**PROBLEM TO SOLVE**
Show me every line in the listing that has the word "MATMUL".

____________

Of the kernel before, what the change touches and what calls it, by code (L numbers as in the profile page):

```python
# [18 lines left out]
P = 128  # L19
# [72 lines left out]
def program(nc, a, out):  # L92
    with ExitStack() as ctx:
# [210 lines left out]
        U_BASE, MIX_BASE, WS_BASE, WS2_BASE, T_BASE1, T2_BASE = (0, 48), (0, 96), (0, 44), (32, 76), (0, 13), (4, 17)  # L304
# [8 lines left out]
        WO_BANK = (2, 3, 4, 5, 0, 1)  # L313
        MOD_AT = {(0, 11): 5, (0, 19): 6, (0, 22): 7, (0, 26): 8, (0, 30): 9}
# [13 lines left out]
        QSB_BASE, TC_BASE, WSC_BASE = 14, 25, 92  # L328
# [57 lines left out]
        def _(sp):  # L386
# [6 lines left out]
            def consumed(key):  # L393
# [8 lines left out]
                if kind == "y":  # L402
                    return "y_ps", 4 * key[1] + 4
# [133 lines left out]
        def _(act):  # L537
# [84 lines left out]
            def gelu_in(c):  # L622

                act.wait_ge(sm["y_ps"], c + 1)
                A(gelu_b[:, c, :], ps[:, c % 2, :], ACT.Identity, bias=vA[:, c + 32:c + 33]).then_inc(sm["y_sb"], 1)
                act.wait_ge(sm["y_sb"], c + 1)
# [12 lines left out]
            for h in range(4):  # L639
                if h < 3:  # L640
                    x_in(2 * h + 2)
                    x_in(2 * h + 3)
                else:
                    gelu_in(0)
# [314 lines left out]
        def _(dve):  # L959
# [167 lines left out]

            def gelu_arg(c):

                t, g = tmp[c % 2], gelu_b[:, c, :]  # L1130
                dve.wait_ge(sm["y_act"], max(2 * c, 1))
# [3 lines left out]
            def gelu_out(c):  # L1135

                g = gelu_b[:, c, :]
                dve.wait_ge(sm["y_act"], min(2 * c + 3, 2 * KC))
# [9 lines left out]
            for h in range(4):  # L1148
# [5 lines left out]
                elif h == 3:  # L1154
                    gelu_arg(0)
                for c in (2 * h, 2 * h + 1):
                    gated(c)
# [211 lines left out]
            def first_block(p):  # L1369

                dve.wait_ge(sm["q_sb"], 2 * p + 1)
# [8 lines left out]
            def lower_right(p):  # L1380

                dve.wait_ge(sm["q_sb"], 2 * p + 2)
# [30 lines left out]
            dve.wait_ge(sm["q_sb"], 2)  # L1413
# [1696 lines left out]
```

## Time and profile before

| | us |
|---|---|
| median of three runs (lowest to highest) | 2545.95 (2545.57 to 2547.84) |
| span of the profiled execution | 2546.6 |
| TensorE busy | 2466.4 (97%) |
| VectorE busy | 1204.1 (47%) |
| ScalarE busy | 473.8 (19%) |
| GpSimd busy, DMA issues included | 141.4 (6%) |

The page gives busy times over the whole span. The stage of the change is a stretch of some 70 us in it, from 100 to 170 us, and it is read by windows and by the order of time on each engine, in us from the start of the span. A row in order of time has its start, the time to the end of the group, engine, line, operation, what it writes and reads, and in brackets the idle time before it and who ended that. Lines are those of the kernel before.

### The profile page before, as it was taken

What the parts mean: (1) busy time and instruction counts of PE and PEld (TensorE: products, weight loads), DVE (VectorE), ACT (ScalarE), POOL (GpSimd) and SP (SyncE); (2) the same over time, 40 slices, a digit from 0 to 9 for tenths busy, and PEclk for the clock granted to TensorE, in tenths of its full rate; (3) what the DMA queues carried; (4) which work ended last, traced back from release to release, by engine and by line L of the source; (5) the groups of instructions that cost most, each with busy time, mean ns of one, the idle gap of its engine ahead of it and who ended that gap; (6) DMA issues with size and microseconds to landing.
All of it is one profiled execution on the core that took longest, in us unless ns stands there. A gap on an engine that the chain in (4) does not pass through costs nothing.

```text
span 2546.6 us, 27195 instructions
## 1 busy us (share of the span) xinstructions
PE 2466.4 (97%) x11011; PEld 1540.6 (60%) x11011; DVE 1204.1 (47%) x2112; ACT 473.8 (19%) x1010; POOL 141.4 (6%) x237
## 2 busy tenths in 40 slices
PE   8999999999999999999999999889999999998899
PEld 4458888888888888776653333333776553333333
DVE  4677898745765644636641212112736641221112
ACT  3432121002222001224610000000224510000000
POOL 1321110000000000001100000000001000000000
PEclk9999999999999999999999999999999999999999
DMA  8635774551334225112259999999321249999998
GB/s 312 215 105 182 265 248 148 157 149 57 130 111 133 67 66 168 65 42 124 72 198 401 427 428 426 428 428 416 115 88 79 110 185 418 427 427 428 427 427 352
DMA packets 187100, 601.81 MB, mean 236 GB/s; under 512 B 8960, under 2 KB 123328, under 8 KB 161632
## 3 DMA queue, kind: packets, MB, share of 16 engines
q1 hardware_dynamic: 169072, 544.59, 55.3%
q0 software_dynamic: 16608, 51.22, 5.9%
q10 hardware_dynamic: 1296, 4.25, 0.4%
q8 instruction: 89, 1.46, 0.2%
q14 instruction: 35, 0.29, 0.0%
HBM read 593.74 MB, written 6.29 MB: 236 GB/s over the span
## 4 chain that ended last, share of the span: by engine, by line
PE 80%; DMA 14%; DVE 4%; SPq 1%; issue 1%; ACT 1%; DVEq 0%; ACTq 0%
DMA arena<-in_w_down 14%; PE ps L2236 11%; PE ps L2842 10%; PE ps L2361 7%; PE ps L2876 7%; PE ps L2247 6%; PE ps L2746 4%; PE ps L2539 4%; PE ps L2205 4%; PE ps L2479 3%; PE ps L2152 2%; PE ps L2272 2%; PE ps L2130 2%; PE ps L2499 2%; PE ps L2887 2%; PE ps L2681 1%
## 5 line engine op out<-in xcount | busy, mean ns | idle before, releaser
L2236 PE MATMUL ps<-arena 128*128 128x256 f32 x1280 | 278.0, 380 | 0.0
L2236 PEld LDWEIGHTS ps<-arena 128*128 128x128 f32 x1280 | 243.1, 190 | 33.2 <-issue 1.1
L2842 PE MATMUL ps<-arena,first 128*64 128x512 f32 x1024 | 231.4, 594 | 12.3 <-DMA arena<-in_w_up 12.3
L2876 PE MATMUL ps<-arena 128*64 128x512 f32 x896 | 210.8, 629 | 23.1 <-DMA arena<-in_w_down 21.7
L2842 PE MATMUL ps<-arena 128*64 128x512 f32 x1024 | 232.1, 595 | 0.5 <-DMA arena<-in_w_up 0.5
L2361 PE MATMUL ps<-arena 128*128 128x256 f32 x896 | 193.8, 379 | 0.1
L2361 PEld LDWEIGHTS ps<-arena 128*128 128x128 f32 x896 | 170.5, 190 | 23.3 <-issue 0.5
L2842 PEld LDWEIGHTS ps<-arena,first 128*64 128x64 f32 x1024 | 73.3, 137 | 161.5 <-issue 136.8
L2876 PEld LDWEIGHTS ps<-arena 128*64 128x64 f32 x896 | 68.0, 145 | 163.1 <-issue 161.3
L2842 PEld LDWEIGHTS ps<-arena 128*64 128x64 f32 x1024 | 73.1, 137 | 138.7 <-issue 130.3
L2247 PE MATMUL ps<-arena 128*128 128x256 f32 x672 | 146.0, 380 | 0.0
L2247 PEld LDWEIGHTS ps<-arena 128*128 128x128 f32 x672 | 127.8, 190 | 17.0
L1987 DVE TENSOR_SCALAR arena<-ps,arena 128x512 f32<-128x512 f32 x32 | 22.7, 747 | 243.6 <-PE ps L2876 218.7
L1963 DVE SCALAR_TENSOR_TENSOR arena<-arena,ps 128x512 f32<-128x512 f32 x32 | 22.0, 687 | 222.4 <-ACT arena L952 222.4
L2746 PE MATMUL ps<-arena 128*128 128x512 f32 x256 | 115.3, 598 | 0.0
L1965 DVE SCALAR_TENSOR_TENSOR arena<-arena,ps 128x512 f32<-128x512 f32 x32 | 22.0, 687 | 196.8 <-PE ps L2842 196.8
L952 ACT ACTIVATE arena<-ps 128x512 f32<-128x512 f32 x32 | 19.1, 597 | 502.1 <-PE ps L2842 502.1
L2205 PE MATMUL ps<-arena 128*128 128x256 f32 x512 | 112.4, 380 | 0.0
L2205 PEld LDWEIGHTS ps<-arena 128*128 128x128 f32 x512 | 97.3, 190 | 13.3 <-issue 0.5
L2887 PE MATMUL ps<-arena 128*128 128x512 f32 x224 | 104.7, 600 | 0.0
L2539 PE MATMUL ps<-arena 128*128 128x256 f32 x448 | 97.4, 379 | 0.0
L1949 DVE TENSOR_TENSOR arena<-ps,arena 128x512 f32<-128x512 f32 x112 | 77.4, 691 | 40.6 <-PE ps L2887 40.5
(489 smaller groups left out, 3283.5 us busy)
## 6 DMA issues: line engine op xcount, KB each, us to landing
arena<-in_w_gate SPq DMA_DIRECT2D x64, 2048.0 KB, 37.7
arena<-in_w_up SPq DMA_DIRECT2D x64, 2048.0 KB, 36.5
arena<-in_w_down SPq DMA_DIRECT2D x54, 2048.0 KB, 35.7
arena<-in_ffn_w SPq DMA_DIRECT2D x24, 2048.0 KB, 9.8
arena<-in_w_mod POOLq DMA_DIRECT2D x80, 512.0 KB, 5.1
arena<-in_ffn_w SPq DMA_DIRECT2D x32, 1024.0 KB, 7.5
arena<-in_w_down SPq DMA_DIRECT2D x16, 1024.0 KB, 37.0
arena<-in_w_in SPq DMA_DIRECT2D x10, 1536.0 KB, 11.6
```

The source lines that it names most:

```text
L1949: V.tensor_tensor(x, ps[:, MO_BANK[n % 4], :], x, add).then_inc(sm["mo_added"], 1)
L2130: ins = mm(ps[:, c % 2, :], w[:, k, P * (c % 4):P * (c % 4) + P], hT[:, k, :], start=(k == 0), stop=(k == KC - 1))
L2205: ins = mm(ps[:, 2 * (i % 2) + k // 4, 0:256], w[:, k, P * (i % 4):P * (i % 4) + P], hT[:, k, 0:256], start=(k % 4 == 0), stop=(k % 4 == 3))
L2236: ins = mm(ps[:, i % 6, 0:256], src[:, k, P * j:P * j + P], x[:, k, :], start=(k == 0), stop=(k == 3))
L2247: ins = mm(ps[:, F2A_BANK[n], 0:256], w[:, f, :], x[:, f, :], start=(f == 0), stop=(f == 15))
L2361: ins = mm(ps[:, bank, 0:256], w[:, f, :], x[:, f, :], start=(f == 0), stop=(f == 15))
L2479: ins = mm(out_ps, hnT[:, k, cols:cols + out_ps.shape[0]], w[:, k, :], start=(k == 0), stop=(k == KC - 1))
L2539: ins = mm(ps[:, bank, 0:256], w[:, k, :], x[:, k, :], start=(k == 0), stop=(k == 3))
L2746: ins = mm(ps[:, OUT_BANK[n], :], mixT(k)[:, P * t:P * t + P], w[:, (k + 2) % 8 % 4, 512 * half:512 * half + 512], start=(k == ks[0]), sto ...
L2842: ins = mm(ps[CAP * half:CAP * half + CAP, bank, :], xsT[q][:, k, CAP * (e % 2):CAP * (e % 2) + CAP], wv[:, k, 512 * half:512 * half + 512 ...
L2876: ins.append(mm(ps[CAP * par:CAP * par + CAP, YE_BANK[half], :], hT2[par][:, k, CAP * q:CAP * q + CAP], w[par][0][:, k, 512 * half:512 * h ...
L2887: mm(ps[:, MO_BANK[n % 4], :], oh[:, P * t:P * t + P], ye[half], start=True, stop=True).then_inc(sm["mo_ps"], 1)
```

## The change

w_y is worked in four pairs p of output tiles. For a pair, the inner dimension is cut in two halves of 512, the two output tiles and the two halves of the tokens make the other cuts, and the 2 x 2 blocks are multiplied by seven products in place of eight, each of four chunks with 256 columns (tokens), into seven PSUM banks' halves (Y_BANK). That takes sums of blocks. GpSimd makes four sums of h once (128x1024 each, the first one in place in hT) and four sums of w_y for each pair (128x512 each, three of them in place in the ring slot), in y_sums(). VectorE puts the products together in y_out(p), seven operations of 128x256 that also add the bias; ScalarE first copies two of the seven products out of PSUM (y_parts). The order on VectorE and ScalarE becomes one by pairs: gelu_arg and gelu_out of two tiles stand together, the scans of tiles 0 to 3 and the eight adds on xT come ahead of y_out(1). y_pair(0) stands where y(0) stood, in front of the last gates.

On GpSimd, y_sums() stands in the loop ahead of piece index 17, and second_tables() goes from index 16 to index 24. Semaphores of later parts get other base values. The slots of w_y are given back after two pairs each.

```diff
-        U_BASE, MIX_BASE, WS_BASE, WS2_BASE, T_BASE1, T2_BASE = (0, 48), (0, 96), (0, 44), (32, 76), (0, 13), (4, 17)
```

____________

**ANSWER FOR THIS EXERCISE**
L2236 PE MATMUL ps<-arena 128*128 128x256 f32 x1280 | 278.0, 380 | 0.0
L2842 PE MATMUL ps<-arena,first 128*64 128x512 f32 x1024 | 231.4, 594 | 12.3 <-DMA arena<-in_w_up 12.3
L2876 PE MATMUL ps<-arena 128*64 128x512 f32 x896 | 210.8, 629 | 23.1 <-DMA arena<-in_w_down 21.7
L2842 PE MATMUL ps<-arena 128*64 128x512 f32 x1024 | 232.1, 595 | 0.5 <-DMA arena<-in_w_up 0.5
L2361 PE MATMUL ps<-arena 128*128 128x256 f32 x896 | 193.8, 379 | 0.1
L2247 PE MATMUL ps<-arena 128*128 128x256 f32 x672 | 146.0, 380 | 0.0
L2746 PE MATMUL ps<-arena 128*128 128x512 f32 x256 | 115.3, 598 | 0.0
L2205 PE MATMUL ps<-arena 128*128 128x256 f32 x512 | 112.4, 380 | 0.0
L2887 PE MATMUL ps<-arena 128*128 128x512 f32 x224 | 104.7, 600 | 0.0
L2539 PE MATMUL ps<-arena 128*128 128x256 f32 x448 | 97.4, 379 | 0.0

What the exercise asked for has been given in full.